#### WHAT TO DO
Replicate the data exactly, every line included.

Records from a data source
•••
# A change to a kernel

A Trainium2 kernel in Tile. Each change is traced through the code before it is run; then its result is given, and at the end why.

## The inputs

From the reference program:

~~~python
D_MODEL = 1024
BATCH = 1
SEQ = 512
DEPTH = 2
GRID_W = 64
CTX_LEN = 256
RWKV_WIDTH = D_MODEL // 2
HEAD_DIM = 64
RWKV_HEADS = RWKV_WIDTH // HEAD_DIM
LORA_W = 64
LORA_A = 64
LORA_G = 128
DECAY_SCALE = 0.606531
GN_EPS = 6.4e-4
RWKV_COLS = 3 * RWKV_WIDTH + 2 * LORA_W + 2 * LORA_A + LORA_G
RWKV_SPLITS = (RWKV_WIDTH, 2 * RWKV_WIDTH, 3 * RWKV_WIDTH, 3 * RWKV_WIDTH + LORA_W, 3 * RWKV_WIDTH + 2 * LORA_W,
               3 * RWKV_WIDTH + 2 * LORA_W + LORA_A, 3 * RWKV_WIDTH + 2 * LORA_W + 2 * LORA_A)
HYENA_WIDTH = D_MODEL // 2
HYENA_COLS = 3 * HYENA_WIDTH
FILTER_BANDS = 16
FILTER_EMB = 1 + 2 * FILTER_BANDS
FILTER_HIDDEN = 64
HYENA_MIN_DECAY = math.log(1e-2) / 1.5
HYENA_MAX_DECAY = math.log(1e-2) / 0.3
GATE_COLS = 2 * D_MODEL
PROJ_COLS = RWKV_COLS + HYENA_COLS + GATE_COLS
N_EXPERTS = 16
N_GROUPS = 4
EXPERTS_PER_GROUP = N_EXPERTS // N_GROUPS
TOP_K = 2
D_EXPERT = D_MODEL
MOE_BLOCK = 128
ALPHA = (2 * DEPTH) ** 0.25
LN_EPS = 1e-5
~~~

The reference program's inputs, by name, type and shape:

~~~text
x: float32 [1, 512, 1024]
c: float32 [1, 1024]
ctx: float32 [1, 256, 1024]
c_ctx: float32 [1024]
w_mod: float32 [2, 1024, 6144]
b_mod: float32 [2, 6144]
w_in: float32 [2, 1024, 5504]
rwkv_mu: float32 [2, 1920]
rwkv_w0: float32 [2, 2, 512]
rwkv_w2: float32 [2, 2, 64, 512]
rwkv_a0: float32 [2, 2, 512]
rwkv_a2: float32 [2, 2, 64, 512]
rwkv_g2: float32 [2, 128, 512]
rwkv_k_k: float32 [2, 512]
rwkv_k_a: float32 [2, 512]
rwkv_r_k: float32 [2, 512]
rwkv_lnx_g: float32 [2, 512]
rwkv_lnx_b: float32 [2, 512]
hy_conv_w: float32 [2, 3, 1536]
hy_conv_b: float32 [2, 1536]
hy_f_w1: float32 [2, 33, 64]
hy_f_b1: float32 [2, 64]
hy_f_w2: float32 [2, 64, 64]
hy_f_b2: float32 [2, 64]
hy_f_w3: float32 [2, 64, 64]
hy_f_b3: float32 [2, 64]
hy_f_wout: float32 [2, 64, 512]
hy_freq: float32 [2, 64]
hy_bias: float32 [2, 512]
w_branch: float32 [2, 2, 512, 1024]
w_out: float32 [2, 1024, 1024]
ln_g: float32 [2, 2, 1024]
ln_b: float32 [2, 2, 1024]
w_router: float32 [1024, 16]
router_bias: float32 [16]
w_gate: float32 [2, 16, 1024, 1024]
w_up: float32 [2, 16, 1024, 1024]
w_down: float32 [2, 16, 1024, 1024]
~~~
•••
#### RESPONSE AREA
# A change to a kernel

A Trainium2 kernel in Tile. Each change is traced through the code before it is run; then its result is given, and at the end why.

## The inputs

From the reference program:

~~~python
D_MODEL = 1024
BATCH = 1
SEQ = 512
DEPTH = 2
GRID_W = 64
CTX_LEN = 256
RWKV_WIDTH = D_MODEL // 2
HEAD_DIM = 64
RWKV_HEADS = RWKV_WIDTH // HEAD_DIM
LORA_W = 64
LORA_A = 64
LORA_G = 128
DECAY_SCALE = 0.606531
GN_EPS = 6.4e-4
RWKV_COLS = 3 * RWKV_WIDTH + 2 * LORA_W + 2 * LORA_A + LORA_G
RWKV_SPLITS = (RWKV_WIDTH, 2 * RWKV_WIDTH, 3 * RWKV_WIDTH, 3 * RWKV_WIDTH + LORA_W, 3 * RWKV_WIDTH + 2 * LORA_W,
               3 * RWKV_WIDTH + 2 * LORA_W + LORA_A, 3 * RWKV_WIDTH + 2 * LORA_W + 2 * LORA_A)
HYENA_WIDTH = D_MODEL // 2
HYENA_COLS = 3 * HYENA_WIDTH
FILTER_BANDS = 16
FILTER_EMB = 1 + 2 * FILTER_BANDS
FILTER_HIDDEN = 64
HYENA_MIN_DECAY = math.log(1e-2) / 1.5
HYENA_MAX_DECAY = math.log(1e-2) / 0.3
GATE_COLS = 2 * D_MODEL
PROJ_COLS = RWKV_COLS + HYENA_COLS + GATE_COLS
N_EXPERTS = 16
N_GROUPS = 4
EXPERTS_PER_GROUP = N_EXPERTS // N_GROUPS
TOP_K = 2
D_EXPERT = D_MODEL
MOE_BLOCK = 128
ALPHA = (2 * DEPTH) ** 0.25
LN_EPS = 1e-5
~~~

The reference program's inputs, by name, type and shape:

~~~text
x: float32 [1, 512, 1024]
c: float32 [1, 1024]
ctx: float32 [1, 256, 1024]
c_ctx: float32 [1024]
w_mod: float32 [2, 1024, 6144]
b_mod: float32 [2, 6144]
w_in: float32 [2, 1024, 5504]
rwkv_mu: float32 [2, 1920]
rwkv_w0: float32 [2, 2, 512]
rwkv_w2: float32 [2, 2, 64, 512]
rwkv_a0: float32 [2, 2, 512]
rwkv_a2: float32 [2, 2, 64, 512]
rwkv_g2: float32 [2, 128, 512]
rwkv_k_k: float32 [2, 512]
rwkv_k_a: float32 [2, 512]
rwkv_r_k: float32 [2, 512]
rwkv_lnx_g: float32 [2, 512]
rwkv_lnx_b: float32 [2, 512]
hy_conv_w: float32 [2, 3, 1536]
hy_conv_b: float32 [2, 1536]
hy_f_w1: float32 [2, 33, 64]
hy_f_b1: float32 [2, 64]
hy_f_w2: float32 [2, 64, 64]
hy_f_b2: float32 [2, 64]
hy_f_w3: float32 [2, 64, 64]
hy_f_b3: float32 [2, 64]
hy_f_wout: float32 [2, 64, 512]
hy_freq: float32 [2, 64]
hy_bias: float32 [2, 512]
w_branch: float32 [2, 2, 512, 1024]
w_out: float32 [2, 1024, 1024]
ln_g: float32 [2, 2, 1024]
ln_b: float32 [2, 2, 1024]
w_router: float32 [1024, 16]
router_bias: float32 [16]
w_gate: float32 [2, 16, 1024, 1024]
w_up: float32 [2, 16, 1024, 1024]
w_down: float32 [2, 16, 1024, 1024]
~~~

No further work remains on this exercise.